## WHAT THIS TASK INVOLVES
Every line containing "issued" should be identified and copied from the data below.

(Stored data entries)
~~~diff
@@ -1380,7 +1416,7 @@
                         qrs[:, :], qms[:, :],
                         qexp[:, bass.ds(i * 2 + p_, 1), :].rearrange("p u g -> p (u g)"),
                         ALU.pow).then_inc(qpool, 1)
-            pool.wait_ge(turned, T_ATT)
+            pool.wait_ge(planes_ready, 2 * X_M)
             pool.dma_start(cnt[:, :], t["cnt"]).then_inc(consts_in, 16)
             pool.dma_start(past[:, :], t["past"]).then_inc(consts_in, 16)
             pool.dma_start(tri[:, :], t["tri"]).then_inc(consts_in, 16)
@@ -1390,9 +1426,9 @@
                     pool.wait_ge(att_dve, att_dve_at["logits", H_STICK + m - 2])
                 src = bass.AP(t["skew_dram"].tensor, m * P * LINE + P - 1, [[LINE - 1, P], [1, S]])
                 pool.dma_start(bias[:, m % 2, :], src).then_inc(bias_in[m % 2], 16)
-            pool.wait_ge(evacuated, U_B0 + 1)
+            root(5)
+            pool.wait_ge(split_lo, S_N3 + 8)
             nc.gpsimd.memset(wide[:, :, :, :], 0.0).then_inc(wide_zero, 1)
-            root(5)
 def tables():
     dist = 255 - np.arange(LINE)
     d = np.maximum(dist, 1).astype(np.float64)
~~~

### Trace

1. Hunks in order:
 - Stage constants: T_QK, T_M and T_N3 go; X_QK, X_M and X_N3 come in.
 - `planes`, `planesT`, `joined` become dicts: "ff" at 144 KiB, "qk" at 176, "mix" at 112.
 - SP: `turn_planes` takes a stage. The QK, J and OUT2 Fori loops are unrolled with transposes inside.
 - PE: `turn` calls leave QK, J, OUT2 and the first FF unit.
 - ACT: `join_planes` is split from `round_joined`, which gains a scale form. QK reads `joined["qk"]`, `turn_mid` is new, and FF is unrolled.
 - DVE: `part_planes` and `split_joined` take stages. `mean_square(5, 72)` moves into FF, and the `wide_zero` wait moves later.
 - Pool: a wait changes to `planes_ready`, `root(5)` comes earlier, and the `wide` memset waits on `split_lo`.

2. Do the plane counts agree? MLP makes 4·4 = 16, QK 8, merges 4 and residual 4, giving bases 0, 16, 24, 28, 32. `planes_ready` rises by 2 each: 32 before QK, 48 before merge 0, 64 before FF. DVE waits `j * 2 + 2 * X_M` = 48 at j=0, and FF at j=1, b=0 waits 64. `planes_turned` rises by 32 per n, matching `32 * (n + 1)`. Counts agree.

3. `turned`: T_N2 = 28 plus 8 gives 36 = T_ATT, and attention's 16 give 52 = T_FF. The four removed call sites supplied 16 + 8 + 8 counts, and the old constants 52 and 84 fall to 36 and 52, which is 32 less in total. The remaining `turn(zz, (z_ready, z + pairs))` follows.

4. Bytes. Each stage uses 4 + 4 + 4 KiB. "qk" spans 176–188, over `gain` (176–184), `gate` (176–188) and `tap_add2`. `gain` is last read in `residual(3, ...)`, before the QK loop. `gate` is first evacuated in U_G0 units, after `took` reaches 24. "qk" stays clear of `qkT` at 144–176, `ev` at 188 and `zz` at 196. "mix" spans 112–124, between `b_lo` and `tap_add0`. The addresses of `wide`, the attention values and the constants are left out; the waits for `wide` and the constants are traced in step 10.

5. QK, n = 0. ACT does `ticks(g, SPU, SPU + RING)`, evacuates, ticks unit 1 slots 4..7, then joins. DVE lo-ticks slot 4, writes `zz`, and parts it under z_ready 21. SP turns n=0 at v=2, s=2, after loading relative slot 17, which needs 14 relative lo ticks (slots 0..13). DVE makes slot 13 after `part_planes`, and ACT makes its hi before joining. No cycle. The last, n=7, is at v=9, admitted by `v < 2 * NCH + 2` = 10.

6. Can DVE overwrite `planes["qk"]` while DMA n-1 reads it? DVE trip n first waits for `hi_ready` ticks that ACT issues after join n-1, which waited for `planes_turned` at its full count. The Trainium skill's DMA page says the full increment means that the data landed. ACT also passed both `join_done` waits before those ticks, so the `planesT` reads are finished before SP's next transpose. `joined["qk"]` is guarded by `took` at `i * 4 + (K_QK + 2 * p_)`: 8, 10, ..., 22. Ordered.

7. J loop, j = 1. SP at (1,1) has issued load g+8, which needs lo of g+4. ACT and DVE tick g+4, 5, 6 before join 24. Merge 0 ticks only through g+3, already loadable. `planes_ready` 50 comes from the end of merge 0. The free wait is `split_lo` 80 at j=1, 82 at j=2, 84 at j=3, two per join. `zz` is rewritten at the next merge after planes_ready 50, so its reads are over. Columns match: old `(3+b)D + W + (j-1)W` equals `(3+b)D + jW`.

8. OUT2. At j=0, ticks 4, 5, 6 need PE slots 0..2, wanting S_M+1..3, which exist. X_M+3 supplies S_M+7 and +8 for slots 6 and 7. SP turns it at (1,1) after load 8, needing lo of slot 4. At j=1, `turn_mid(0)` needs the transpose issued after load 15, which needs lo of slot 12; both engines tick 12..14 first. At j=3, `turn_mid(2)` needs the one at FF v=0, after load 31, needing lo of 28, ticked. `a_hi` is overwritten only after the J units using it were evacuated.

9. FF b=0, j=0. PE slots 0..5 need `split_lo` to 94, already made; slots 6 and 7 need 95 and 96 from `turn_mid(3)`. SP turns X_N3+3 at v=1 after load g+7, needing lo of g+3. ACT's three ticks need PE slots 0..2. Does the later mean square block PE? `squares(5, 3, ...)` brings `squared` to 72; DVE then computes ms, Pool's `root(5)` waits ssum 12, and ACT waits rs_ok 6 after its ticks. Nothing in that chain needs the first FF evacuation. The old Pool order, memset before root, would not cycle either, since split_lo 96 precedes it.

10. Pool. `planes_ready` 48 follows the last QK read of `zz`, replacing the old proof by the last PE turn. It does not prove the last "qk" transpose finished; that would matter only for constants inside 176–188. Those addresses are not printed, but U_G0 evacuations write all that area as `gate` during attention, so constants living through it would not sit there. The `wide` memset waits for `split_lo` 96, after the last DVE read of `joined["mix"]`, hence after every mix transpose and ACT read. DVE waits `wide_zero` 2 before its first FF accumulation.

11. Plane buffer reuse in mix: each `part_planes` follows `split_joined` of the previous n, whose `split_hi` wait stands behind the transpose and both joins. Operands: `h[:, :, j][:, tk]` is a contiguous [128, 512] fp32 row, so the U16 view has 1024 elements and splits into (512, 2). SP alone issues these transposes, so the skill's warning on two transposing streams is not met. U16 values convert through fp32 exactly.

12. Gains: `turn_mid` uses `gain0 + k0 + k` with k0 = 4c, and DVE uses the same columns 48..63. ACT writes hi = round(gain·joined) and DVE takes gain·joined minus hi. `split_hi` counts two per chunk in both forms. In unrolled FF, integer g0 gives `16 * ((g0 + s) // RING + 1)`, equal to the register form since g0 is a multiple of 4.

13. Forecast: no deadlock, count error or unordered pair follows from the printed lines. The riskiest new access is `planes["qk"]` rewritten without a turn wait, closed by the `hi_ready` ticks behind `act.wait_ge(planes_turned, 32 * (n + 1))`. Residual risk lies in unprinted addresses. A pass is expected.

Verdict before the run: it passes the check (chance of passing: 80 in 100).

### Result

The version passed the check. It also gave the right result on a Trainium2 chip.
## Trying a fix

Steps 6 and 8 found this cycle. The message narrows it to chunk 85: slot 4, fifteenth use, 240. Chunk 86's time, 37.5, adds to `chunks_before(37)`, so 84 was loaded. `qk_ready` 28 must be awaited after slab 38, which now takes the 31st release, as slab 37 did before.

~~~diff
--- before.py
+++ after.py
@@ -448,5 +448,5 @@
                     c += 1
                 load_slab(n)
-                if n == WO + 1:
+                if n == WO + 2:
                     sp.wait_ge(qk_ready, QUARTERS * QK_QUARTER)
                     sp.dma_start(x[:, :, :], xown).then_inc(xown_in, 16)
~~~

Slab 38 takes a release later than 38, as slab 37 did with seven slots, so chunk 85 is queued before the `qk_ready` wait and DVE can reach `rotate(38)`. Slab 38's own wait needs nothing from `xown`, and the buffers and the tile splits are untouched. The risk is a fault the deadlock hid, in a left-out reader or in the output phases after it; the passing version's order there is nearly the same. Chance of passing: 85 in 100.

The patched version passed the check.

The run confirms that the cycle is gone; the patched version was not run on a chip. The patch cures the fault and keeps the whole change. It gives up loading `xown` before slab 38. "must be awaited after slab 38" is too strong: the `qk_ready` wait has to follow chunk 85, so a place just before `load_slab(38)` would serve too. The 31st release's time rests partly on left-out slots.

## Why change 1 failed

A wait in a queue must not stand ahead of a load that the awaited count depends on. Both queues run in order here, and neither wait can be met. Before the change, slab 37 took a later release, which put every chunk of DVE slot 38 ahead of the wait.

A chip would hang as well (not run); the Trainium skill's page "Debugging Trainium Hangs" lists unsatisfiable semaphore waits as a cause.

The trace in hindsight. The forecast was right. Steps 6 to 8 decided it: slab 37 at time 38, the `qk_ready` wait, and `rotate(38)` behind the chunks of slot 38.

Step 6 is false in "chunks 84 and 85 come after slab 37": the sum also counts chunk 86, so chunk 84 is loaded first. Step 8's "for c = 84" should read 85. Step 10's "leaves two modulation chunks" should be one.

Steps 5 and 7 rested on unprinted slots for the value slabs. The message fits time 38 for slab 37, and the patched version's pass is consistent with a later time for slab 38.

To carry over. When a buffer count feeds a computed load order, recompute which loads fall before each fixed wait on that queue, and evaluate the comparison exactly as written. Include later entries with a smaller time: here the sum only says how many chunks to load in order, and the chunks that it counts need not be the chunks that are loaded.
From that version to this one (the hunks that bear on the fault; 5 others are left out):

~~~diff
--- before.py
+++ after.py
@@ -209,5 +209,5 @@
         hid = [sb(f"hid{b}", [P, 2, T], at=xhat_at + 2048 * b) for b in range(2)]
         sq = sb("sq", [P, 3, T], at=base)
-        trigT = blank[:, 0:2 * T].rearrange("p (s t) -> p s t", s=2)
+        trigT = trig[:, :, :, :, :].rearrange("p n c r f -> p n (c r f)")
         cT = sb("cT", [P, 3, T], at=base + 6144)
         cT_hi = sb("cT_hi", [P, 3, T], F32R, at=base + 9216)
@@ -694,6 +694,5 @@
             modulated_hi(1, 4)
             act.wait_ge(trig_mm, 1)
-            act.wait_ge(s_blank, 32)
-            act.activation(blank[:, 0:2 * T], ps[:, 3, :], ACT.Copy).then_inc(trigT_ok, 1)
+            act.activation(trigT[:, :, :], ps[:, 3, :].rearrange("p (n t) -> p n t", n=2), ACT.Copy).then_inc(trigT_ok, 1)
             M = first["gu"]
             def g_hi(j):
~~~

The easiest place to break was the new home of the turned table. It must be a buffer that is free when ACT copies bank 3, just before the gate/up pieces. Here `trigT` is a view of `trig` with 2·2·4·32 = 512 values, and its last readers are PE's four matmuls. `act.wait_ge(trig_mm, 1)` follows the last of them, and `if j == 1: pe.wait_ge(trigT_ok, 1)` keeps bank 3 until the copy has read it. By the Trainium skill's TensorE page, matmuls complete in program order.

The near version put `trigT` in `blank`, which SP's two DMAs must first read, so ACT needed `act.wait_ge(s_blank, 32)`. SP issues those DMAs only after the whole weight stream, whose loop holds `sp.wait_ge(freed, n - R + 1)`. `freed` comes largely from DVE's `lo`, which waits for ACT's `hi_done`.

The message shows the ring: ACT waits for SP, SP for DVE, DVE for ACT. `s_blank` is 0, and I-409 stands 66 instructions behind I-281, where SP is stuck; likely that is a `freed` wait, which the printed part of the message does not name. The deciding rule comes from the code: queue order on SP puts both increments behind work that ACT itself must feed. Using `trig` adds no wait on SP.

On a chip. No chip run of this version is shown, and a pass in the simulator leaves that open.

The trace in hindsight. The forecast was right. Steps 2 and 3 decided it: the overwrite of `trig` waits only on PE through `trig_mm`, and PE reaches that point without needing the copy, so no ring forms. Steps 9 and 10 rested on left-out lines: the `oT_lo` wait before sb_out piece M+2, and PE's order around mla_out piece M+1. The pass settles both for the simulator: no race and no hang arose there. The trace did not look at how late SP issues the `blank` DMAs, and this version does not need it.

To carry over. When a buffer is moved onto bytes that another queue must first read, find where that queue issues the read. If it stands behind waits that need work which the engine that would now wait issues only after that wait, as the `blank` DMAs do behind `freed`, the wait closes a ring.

## ANSWER TO THIS TASK
7. J loop, j = 1. SP at (1,1) has issued load g+8, which needs lo of g+4. ACT and DVE tick g+4, 5, 6 before join 24. Merge 0 ticks only through g+3, already loadable. `planes_ready` 50 comes from the end of merge 0. The free wait is `split_lo` 80 at j=1, 82 at j=2, 84 at j=3, two per join. `zz` is rewritten at the next merge after planes_ready 50, so its reads are over. Columns match: old `(3+b)D + W + (j-1)W` equals `(3+b)D + jW`.
8. OUT2. At j=0, ticks 4, 5, 6 need PE slots 0..2, wanting S_M+1..3, which exist. X_M+3 supplies S_M+7 and +8 for slots 6 and 7. SP turns it at (1,1) after load 8, needing lo of slot 4. At j=1, `turn_mid(0)` needs the transpose issued after load 15, which needs lo of slot 12; both engines tick 12..14 first. At j=3, `turn_mid(2)` needs the one at FF v=0, after load 31, needing lo of 28, ticked. `a_hi` is overwritten only after the J units using it were evacuated.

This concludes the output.